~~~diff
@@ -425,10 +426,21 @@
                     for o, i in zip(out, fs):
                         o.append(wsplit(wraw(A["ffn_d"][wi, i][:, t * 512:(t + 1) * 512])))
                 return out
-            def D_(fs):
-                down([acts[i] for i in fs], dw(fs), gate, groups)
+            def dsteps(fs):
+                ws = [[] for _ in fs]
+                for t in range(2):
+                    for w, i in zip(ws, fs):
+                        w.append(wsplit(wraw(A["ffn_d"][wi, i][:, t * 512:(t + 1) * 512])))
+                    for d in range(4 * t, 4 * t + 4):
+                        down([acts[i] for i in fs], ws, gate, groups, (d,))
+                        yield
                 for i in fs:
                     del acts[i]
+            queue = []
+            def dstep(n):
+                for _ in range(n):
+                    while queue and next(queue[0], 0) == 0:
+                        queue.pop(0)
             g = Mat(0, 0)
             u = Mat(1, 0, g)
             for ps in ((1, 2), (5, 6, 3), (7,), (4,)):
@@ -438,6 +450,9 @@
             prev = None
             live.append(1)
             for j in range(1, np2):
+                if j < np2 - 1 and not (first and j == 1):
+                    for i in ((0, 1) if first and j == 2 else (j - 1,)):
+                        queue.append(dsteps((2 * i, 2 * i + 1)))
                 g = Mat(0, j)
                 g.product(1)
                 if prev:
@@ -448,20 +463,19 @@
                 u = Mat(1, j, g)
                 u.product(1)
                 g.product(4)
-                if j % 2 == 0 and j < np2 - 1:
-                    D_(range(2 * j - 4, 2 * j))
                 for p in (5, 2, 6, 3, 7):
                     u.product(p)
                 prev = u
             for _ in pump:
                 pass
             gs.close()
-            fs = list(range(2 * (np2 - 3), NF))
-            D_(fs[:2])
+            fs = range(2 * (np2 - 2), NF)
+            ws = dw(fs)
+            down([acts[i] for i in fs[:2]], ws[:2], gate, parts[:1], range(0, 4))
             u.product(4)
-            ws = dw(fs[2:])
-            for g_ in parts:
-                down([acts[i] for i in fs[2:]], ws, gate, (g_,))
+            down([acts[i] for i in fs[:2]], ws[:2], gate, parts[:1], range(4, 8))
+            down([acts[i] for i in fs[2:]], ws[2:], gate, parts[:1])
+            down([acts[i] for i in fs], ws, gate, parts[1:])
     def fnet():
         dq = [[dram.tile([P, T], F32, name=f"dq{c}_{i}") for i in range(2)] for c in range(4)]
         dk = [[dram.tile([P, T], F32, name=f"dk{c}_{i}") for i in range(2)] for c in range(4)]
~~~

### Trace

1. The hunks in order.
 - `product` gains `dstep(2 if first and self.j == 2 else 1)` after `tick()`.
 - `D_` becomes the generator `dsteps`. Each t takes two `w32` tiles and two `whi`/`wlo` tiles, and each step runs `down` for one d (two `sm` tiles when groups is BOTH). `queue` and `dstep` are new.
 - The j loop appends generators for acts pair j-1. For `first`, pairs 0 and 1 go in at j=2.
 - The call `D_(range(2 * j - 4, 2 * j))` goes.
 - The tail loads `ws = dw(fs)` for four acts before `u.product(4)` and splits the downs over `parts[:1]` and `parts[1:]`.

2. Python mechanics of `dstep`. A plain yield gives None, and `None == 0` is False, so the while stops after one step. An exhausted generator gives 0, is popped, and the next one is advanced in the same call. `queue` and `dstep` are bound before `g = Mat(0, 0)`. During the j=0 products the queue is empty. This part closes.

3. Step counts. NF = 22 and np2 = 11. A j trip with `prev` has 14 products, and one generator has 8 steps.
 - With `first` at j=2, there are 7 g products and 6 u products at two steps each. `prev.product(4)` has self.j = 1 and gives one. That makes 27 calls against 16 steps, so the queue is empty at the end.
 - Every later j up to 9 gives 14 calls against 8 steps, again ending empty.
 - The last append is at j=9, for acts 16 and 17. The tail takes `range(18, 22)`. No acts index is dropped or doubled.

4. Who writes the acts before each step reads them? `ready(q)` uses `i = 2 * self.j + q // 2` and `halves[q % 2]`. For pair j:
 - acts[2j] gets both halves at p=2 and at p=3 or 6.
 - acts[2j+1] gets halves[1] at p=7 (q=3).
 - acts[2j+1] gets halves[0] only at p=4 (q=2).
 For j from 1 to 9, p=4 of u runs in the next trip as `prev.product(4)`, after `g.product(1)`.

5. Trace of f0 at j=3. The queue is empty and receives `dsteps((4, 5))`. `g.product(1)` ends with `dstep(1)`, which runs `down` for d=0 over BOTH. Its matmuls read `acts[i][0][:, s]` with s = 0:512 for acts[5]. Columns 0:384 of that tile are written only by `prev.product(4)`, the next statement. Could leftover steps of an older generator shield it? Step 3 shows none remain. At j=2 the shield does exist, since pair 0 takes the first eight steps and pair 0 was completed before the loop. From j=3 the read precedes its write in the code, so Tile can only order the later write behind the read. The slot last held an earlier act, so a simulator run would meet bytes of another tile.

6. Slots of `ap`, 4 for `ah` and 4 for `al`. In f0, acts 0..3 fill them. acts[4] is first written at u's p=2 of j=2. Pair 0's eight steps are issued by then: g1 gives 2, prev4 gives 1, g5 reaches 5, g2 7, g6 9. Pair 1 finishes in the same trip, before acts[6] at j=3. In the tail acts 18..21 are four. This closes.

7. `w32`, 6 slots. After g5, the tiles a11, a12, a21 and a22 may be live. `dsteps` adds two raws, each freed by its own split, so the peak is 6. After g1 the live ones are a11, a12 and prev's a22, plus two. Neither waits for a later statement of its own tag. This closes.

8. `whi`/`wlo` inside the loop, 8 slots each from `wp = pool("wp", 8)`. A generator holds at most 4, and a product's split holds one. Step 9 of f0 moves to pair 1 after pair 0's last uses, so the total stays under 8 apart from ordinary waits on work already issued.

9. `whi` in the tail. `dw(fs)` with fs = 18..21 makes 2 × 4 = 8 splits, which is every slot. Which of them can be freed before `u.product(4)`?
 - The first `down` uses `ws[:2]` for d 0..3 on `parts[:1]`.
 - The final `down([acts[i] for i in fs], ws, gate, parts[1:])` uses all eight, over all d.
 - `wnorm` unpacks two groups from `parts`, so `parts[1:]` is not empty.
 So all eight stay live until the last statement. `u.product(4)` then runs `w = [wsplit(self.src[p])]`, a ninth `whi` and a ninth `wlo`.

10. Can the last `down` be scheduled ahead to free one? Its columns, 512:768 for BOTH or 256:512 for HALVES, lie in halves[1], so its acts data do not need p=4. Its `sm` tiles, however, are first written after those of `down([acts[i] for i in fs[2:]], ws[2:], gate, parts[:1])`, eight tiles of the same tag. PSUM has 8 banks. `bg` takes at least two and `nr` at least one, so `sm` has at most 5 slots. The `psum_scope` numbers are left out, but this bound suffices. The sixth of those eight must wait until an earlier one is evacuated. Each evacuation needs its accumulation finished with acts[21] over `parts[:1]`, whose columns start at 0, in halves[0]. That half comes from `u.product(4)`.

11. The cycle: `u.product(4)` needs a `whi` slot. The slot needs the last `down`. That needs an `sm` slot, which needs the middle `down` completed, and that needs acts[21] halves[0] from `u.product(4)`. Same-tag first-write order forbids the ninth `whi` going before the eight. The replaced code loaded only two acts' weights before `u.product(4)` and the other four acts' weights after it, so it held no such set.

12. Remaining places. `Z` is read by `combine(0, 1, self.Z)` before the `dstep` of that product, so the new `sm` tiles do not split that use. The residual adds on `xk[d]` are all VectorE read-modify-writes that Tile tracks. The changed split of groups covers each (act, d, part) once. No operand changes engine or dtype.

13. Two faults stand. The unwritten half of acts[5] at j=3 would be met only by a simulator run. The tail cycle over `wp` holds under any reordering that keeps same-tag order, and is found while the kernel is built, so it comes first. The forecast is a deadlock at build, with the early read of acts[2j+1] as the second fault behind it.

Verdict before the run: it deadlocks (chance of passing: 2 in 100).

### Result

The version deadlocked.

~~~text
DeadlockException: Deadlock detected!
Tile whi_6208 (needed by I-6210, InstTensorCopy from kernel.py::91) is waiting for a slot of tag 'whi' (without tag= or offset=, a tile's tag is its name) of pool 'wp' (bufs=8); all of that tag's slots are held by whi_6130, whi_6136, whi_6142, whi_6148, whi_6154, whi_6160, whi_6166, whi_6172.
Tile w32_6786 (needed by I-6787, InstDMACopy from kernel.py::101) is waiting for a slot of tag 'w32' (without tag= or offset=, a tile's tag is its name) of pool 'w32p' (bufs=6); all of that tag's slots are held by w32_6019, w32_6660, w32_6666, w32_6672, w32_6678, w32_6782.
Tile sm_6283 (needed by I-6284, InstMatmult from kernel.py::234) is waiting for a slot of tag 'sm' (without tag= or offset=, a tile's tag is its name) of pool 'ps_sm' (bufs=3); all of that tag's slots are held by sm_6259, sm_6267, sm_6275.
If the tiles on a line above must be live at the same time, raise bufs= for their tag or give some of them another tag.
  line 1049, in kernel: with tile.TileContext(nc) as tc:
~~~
——
* **What you need to do**: Among the lines above, find the one with "- The first" and the one with "10. Can the". Quote both and everything between them, exactly.

* **Solution to this problem**:
 - The first `down` uses `ws[:2]` for d 0..3 on `parts[:1]`.
 - The final `down([acts[i] for i in fs], ws, gate, parts[1:])` uses all eight, over all d.
 - `wnorm` unpacks two groups from `parts`, so `parts[1:]` is not empty.
 So all eight stay live until the last statement. `u.product(4)` then runs `w = [wsplit(self.src[p])]`, a ninth `whi` and a ninth `wlo`.

10. Can the last `down` be scheduled ahead to free one? Its columns, 512:768 for BOTH or 256:512 for HALVES, lie in halves[1], so its acts data do not need p=4. Its `sm` tiles, however, are first written after those of `down([acts[i] for i in fs[2:]], ws[2:], gate, parts[:1])`, eight tiles of the same tag. PSUM has 8 banks. `bg` takes at least two and `nr` at least one, so `sm` has at most 5 slots. The `psum_scope` numbers are left out, but this bound suffices. The sixth of those eight must wait until an earlier one is evacuated. Each evacuation needs its accumulation finished with acts[21] over `parts[:1]`, whose columns start at 0, in halves[0]. That half comes from `u.product(4)`.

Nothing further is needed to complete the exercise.